### What to produce
Using the entries that follow, write out the line containing "## The review, before the run", the line containing "covered by the", and every line between them, exactly and nothing else.

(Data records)
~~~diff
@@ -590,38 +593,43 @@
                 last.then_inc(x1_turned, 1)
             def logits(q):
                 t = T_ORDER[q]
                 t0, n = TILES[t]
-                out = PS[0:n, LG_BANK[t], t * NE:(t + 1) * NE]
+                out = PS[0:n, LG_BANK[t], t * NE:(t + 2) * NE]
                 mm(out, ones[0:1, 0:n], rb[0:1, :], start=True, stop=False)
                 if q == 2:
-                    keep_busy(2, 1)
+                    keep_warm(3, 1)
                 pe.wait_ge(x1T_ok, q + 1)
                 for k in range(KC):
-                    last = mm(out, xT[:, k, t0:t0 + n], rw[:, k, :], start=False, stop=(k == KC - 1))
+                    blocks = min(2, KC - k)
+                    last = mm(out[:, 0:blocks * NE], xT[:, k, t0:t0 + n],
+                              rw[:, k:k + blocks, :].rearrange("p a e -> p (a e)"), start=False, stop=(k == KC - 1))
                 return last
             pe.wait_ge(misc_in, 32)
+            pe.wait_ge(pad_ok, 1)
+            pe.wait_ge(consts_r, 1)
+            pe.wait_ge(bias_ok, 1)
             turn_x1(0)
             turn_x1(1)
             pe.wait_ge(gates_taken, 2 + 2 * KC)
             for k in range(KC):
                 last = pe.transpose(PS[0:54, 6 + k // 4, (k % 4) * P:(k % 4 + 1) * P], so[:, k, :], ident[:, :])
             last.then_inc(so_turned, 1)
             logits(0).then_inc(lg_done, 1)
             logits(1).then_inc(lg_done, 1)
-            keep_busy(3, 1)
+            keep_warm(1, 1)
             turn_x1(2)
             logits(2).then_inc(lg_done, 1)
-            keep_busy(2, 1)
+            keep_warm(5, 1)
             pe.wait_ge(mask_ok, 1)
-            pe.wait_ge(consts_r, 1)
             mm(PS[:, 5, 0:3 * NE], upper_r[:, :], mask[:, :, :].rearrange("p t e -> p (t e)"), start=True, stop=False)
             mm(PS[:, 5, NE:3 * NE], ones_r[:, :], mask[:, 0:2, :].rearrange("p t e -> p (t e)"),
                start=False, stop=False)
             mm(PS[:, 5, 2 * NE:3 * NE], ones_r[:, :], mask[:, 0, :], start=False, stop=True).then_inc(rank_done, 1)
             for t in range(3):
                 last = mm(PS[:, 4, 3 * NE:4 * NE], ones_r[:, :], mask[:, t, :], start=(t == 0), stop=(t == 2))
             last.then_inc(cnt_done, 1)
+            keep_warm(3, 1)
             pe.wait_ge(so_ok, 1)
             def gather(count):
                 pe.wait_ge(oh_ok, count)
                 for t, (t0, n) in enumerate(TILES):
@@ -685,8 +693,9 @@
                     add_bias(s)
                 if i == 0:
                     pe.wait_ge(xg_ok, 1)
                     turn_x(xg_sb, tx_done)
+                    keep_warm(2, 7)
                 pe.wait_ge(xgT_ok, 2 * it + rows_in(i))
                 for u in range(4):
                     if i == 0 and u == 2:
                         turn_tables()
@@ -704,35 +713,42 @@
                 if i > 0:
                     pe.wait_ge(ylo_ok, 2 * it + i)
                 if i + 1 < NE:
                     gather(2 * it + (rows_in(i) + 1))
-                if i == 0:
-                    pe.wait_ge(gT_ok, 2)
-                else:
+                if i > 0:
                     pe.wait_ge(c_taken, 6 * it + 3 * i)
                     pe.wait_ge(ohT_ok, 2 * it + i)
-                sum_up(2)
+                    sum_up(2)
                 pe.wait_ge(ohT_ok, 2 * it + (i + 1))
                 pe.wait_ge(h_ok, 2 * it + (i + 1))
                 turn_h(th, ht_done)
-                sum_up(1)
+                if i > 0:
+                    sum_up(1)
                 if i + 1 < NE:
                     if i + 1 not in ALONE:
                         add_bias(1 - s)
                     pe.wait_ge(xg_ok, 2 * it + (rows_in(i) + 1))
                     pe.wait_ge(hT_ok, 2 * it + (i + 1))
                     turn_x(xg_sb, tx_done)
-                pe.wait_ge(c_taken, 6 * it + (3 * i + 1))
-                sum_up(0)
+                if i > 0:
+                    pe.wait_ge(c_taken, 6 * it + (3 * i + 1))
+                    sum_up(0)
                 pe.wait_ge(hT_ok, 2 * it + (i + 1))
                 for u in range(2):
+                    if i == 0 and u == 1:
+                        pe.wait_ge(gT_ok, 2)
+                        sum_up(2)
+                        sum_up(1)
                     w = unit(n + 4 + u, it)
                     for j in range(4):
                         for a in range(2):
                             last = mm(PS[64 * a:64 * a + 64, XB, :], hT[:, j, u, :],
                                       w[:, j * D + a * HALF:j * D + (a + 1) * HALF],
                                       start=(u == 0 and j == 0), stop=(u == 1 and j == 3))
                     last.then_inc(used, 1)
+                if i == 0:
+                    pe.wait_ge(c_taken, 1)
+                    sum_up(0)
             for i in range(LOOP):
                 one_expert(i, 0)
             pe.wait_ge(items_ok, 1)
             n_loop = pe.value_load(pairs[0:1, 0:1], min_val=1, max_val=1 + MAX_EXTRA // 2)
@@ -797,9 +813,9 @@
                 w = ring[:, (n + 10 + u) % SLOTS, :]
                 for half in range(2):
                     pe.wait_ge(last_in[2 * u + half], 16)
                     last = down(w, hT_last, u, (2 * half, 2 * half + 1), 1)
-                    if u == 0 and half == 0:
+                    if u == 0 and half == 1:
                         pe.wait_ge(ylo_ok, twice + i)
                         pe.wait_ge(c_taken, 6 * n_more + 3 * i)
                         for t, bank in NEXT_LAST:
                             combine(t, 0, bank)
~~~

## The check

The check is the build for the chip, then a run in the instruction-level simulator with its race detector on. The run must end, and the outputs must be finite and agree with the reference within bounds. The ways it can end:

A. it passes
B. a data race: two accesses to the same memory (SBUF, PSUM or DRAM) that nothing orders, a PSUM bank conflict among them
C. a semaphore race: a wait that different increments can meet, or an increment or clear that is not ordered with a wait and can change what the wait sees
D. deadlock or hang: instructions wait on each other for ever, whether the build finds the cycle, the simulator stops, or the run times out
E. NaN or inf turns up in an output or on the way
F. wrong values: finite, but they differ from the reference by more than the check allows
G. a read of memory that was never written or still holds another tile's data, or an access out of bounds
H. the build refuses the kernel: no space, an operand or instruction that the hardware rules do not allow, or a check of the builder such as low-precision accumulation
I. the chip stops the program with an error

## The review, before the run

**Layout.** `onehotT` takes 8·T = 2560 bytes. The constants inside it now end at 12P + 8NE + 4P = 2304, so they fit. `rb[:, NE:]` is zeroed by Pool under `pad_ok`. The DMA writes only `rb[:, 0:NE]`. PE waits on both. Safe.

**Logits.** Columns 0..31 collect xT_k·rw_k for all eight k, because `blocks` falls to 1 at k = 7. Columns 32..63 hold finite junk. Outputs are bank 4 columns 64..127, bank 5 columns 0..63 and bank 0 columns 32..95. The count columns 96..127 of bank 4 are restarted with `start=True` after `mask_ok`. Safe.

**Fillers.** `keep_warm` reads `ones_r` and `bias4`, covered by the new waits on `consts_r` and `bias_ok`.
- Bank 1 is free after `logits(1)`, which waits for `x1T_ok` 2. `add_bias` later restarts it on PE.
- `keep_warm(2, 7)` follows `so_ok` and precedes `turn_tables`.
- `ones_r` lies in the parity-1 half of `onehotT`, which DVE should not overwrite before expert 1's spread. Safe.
* * *
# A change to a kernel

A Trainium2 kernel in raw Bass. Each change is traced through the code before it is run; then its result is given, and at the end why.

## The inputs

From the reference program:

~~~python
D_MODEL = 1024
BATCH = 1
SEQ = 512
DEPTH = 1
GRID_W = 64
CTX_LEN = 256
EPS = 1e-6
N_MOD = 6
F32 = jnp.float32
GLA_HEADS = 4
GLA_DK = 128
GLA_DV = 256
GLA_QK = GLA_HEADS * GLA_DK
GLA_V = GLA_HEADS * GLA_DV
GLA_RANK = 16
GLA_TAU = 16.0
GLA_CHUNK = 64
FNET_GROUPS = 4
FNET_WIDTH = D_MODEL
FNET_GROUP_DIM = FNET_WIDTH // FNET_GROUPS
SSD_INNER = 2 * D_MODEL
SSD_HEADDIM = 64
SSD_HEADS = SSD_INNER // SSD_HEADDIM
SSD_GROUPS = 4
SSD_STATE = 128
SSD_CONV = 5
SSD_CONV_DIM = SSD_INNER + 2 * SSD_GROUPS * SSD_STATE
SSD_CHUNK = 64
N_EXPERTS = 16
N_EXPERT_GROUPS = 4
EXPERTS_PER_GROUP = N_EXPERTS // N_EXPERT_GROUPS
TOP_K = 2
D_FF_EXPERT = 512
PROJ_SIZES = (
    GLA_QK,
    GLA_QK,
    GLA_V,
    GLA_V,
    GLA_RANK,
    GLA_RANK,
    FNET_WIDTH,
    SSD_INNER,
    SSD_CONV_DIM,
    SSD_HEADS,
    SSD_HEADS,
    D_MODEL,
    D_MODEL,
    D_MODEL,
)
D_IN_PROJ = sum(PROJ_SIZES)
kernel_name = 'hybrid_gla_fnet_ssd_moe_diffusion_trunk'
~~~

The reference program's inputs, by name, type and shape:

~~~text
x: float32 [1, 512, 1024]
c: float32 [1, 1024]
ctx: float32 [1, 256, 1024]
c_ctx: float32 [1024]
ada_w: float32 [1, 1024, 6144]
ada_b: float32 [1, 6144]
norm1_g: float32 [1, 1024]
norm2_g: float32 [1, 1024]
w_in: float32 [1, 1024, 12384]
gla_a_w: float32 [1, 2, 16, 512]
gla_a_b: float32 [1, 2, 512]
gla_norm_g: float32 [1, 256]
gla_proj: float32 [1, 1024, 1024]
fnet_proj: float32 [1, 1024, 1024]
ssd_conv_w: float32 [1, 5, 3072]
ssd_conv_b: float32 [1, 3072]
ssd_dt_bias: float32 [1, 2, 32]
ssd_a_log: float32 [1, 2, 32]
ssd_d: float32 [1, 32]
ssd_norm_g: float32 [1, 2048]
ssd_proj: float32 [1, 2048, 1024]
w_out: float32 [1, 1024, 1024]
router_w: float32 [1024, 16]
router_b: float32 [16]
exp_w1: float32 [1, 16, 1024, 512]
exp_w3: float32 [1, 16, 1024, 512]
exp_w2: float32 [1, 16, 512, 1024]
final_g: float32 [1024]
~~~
* * *
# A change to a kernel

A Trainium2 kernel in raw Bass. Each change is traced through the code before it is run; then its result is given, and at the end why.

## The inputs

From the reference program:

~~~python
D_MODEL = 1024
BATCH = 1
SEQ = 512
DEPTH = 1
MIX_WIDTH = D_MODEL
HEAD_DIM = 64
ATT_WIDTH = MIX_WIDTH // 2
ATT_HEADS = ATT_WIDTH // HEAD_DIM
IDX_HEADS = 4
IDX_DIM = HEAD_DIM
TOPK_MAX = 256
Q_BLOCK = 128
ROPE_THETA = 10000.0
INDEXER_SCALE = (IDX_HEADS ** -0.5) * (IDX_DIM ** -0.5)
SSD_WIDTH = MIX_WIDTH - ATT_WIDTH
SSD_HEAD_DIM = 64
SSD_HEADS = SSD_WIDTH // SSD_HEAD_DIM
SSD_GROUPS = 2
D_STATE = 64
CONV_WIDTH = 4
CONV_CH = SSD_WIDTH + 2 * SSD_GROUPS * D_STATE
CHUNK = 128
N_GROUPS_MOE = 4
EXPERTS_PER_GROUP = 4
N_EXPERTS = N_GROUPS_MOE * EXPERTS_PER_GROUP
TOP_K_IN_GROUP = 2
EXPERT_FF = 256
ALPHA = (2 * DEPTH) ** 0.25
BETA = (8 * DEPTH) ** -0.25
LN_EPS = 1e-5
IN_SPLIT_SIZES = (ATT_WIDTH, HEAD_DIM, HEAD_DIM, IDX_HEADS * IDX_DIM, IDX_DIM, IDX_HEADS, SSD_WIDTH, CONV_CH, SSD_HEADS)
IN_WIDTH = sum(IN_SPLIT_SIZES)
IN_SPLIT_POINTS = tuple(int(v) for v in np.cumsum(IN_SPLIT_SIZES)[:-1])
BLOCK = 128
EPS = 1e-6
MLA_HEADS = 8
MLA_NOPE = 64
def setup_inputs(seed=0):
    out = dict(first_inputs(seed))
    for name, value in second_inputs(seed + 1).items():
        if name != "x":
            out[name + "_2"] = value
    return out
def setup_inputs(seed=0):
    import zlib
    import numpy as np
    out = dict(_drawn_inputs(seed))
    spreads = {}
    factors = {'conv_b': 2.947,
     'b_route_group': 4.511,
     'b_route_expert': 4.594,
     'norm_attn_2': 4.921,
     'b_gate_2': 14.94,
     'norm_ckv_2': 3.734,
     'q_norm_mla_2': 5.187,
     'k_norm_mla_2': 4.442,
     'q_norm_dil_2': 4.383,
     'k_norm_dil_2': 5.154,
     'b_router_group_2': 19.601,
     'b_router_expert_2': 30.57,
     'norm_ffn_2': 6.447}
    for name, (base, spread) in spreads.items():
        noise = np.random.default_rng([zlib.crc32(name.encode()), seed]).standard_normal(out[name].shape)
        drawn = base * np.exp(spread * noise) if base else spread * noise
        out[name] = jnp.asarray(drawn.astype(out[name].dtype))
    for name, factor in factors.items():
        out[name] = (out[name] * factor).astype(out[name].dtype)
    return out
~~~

### The completed task
## The review, before the run

**Layout.** `onehotT` takes 8·T = 2560 bytes. The constants inside it now end at 12P + 8NE + 4P = 2304, so they fit. `rb[:, NE:]` is zeroed by Pool under `pad_ok`. The DMA writes only `rb[:, 0:NE]`. PE waits on both. Safe.

**Logits.** Columns 0..31 collect xT_k·rw_k for all eight k, because `blocks` falls to 1 at k = 7. Columns 32..63 hold finite junk. Outputs are bank 4 columns 64..127, bank 5 columns 0..63 and bank 0 columns 32..95. The count columns 96..127 of bank 4 are restarted with `start=True` after `mask_ok`. Safe.

**Fillers.** `keep_warm` reads `ones_r` and `bias4`, covered by the new waits on `consts_r` and `bias_ok`.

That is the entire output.